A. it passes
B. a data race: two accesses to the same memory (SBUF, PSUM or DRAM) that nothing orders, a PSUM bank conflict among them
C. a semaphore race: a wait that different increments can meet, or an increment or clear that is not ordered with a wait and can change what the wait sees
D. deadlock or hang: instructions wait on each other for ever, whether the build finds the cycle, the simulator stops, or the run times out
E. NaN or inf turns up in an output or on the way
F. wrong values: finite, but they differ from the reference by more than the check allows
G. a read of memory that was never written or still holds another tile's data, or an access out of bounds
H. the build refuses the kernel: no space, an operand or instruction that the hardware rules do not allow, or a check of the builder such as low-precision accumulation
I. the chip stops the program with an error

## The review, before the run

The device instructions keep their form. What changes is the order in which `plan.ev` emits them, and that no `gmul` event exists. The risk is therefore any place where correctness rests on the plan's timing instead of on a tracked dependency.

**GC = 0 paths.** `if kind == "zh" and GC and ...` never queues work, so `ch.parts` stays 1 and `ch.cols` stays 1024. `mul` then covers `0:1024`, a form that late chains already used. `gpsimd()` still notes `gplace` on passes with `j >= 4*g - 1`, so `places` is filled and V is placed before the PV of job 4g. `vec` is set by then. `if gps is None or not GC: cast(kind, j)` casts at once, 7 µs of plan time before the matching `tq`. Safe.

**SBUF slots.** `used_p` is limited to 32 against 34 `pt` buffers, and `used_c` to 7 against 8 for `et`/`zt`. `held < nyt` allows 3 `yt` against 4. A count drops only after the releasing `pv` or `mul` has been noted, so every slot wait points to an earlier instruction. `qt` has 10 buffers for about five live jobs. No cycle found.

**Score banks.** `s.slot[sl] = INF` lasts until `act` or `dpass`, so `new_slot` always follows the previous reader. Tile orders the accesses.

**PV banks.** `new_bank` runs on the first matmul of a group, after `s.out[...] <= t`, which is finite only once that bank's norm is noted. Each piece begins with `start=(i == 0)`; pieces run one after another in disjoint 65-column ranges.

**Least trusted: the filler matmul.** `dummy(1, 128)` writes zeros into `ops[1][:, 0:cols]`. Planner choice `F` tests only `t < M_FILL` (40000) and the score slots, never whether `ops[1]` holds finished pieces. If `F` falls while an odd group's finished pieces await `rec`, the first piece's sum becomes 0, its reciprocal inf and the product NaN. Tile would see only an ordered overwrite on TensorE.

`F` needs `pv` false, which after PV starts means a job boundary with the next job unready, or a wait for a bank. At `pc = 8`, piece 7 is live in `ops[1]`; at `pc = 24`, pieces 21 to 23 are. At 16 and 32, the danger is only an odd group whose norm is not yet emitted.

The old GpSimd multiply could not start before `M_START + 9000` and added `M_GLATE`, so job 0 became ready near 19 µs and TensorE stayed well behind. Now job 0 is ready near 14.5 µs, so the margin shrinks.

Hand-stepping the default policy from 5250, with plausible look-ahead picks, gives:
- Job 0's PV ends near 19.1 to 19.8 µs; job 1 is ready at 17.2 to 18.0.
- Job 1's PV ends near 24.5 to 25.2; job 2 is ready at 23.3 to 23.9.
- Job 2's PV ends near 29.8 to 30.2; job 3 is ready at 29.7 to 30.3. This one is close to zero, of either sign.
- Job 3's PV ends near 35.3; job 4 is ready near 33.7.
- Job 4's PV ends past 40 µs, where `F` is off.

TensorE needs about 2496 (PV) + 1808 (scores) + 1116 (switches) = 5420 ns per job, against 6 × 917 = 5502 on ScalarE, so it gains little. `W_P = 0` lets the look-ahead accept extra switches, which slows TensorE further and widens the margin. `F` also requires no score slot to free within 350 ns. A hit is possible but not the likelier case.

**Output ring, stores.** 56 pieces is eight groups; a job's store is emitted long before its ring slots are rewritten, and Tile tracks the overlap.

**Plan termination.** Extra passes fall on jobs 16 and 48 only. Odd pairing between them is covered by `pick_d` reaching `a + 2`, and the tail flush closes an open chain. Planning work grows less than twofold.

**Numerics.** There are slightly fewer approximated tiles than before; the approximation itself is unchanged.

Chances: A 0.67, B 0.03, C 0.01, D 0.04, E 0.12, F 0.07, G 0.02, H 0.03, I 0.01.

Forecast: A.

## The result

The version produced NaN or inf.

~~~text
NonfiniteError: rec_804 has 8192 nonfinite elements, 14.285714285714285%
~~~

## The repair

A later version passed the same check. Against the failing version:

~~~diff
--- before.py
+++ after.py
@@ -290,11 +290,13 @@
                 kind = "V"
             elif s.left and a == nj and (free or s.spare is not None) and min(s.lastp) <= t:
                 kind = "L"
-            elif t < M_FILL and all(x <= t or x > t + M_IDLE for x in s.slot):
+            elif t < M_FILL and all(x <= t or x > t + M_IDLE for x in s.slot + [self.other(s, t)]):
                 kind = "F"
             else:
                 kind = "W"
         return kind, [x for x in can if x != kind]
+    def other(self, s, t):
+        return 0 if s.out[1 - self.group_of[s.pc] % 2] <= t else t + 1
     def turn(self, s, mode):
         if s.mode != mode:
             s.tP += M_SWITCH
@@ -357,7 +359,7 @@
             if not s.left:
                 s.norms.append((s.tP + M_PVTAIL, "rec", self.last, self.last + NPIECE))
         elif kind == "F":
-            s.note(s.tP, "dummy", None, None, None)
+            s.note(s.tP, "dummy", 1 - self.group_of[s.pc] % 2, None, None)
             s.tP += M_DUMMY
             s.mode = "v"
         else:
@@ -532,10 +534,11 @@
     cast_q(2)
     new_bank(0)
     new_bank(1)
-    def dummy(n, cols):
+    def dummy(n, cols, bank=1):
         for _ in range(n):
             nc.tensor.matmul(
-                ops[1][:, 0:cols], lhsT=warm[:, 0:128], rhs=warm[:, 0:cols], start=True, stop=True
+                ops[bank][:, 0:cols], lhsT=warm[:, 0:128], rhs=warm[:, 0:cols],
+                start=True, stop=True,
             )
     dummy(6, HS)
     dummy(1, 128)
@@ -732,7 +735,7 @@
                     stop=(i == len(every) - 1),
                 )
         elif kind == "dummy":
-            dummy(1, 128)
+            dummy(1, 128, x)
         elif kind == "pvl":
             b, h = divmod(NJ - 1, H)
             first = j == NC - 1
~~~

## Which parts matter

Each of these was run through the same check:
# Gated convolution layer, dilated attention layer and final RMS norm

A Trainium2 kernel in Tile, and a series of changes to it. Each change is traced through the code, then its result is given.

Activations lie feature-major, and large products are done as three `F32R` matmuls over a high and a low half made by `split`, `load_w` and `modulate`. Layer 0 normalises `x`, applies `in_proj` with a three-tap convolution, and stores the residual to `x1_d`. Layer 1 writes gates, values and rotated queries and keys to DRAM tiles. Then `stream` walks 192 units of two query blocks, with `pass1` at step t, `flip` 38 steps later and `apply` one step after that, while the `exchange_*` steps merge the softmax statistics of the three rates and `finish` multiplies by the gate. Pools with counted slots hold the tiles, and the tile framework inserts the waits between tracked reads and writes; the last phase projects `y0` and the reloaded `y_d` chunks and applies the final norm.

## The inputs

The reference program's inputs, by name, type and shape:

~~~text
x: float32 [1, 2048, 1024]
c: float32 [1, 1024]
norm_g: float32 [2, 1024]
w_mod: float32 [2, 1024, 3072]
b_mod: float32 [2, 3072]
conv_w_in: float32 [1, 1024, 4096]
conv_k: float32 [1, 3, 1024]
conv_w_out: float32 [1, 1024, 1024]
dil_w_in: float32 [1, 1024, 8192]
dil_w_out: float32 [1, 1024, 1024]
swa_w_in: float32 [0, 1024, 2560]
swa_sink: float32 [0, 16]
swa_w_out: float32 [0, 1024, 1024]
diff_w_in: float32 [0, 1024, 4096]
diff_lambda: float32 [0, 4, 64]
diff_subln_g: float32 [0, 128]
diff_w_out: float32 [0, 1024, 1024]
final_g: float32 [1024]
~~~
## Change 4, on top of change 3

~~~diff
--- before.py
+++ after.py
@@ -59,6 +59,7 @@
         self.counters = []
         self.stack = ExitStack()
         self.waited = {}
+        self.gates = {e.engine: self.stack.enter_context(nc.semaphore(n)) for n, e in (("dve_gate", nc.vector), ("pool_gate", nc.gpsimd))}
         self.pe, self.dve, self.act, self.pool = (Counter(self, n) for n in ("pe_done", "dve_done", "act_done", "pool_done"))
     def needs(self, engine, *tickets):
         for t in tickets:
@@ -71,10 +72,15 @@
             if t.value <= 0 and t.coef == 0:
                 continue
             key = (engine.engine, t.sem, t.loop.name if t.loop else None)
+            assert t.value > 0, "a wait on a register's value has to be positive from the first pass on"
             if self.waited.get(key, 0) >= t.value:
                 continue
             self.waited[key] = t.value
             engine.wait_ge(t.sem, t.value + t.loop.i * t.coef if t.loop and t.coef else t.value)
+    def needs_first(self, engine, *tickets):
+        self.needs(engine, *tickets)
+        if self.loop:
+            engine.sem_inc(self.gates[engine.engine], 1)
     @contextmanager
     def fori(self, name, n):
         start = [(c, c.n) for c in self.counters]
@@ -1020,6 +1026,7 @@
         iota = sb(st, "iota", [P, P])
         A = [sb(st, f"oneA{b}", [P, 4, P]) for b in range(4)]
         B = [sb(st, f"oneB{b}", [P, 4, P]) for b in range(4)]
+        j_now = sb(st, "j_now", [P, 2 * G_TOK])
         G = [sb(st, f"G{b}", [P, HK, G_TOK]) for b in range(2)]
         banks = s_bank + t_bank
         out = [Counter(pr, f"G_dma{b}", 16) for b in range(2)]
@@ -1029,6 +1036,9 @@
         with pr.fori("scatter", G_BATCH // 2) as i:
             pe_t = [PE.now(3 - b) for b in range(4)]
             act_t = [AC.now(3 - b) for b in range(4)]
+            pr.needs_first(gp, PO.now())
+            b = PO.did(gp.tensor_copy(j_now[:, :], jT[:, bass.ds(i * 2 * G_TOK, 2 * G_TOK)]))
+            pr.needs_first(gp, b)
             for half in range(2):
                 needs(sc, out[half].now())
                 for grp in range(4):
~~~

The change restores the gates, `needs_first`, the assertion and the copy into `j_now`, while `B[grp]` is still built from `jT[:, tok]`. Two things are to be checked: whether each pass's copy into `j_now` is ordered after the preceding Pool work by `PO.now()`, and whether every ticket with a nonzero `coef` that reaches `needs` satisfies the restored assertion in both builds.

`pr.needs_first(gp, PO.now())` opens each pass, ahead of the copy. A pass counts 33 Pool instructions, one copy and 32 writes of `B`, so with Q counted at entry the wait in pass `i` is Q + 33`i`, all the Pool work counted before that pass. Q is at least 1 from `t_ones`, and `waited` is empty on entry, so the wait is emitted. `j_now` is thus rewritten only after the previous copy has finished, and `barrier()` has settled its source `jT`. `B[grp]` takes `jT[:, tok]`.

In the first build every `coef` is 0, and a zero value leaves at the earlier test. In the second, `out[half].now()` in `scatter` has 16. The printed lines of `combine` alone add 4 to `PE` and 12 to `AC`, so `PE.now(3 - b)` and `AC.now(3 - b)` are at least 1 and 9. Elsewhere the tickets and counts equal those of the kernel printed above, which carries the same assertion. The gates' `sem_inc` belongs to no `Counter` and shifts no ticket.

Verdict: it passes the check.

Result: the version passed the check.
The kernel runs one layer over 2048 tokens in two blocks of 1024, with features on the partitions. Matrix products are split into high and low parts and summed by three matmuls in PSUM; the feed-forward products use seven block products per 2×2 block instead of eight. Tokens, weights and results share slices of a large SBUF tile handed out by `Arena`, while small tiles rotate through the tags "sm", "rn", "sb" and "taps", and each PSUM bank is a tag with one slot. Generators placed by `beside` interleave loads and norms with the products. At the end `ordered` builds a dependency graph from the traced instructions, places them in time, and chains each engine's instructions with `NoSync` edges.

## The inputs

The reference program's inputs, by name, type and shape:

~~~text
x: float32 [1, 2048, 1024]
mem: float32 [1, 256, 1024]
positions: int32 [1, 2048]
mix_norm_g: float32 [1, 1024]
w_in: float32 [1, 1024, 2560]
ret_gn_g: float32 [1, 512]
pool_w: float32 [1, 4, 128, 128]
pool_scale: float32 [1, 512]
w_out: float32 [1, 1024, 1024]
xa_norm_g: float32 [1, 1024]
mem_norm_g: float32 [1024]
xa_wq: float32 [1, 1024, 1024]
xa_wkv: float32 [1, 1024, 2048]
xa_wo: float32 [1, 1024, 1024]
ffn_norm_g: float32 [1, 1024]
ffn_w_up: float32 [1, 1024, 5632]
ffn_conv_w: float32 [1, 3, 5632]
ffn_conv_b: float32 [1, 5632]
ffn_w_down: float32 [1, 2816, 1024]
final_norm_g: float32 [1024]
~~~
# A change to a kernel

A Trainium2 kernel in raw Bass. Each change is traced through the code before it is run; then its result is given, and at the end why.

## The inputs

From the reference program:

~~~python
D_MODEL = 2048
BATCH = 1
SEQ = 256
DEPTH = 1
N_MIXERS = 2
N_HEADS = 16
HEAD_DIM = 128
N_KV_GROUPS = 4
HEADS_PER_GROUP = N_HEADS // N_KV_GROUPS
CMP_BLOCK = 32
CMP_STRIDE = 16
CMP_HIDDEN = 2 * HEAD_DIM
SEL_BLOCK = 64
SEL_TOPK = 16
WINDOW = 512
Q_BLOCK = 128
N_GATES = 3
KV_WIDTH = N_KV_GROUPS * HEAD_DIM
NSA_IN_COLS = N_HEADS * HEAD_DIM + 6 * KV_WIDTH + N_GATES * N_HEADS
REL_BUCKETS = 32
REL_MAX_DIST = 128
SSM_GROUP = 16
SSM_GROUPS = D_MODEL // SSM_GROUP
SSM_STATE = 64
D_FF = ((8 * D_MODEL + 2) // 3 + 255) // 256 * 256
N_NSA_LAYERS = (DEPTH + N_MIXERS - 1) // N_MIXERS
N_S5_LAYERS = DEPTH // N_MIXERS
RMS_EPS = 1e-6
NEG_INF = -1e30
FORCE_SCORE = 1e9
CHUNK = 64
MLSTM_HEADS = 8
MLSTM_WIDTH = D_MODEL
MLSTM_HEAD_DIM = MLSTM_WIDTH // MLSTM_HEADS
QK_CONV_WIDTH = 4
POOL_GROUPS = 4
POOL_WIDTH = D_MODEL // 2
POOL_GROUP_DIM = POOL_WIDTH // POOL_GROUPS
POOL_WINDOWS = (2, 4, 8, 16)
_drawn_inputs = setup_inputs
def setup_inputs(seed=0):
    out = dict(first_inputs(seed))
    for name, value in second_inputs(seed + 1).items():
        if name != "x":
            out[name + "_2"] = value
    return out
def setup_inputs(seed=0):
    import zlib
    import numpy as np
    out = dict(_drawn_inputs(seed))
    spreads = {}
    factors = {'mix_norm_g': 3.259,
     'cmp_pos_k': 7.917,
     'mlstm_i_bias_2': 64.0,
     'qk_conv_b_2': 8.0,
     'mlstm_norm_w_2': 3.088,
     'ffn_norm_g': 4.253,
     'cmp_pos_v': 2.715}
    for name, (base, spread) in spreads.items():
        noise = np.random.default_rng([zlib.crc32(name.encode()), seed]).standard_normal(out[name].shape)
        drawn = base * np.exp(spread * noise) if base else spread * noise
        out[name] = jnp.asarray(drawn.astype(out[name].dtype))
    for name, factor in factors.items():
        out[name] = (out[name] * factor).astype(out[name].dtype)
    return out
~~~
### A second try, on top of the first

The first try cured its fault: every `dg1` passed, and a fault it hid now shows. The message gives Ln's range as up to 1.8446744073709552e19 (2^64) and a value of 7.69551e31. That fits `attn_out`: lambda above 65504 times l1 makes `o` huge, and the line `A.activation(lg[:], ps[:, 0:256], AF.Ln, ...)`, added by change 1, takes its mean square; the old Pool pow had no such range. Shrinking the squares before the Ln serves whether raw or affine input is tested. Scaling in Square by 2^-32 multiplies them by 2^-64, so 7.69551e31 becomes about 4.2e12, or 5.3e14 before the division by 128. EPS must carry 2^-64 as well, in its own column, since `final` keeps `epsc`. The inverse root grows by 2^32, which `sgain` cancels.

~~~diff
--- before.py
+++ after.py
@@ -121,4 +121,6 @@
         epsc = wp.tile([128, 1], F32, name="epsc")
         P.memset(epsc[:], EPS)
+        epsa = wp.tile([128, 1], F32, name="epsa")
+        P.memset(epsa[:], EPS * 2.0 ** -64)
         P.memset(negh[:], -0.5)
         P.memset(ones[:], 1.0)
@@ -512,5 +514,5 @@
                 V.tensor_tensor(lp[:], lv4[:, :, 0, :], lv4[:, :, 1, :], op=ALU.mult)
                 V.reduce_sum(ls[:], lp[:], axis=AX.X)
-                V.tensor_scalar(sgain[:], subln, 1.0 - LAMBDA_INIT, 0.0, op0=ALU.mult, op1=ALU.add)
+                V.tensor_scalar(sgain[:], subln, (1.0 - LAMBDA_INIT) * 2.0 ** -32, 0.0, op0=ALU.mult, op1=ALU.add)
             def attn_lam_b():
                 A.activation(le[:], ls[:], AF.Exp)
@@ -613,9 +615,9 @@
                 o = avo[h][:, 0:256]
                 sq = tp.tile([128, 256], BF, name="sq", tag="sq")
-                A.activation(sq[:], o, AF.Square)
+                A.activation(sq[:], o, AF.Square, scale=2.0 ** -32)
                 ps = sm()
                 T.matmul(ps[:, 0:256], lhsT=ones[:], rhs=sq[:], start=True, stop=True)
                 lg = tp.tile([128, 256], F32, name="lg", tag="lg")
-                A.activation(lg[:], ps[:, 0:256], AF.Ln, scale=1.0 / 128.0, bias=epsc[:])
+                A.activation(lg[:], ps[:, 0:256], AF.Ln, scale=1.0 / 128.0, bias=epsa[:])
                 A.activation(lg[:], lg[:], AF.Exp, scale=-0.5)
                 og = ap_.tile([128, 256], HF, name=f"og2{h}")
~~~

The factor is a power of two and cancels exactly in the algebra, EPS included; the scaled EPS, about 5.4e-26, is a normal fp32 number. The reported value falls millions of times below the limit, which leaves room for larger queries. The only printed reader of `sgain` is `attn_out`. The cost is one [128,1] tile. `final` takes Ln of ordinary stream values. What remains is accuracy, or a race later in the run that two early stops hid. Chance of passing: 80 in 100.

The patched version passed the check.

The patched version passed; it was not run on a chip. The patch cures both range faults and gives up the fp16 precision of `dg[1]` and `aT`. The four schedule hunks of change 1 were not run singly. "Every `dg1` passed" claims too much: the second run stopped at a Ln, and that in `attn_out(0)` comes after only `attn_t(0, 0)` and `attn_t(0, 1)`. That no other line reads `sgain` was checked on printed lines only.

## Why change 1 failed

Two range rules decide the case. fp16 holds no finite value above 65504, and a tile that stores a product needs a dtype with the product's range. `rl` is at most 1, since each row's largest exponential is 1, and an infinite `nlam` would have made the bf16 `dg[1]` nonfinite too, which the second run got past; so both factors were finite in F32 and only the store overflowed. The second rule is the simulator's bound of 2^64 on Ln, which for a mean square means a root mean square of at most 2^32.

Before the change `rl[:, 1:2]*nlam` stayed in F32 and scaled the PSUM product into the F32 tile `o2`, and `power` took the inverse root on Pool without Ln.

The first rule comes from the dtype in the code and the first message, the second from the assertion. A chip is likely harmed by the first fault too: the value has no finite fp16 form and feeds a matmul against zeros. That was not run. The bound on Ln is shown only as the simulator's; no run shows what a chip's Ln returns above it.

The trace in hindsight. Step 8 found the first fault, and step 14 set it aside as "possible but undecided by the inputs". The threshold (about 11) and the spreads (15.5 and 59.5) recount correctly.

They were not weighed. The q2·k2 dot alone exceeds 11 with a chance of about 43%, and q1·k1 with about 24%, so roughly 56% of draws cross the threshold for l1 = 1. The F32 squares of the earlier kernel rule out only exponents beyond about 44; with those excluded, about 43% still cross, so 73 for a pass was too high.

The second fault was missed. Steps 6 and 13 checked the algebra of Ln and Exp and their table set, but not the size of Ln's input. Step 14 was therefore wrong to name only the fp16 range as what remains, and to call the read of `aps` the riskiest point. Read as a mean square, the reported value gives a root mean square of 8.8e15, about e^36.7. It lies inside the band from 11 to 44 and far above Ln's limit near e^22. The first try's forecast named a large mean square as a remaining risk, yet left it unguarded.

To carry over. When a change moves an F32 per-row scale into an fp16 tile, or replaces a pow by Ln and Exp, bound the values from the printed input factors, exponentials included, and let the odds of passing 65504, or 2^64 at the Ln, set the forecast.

▶ [Work order]:
Wherever the word "dtype" appears in the records above, copy that line.

▶ [Task response]:
        out[name] = jnp.asarray(drawn.astype(out[name].dtype))
        out[name] = (out[name] * factor).astype(out[name].dtype)
Two range rules decide the case. fp16 holds no finite value above 65504, and a tile that stores a product needs a dtype with the product's range. `rl` is at most 1, since each row's largest exponential is 1, and an infinite `nlam` would have made the bf16 `dg[1]` nonfinite too, which the second run got past; so both factors were finite in F32 and only the store overflowed. The second rule is the simulator's bound of 2^64 on Ln, which for a mean square means a root mean square of at most 2^32.
The first rule comes from the dtype in the code and the first message, the second from the assertion. A chip is likely harmed by the first fault too: the value has no finite fp16 form and feeds a matmul against zeros. That was not run. The bound on Ln is shown only as the simulator's; no run shows what a chip's Ln returns above it.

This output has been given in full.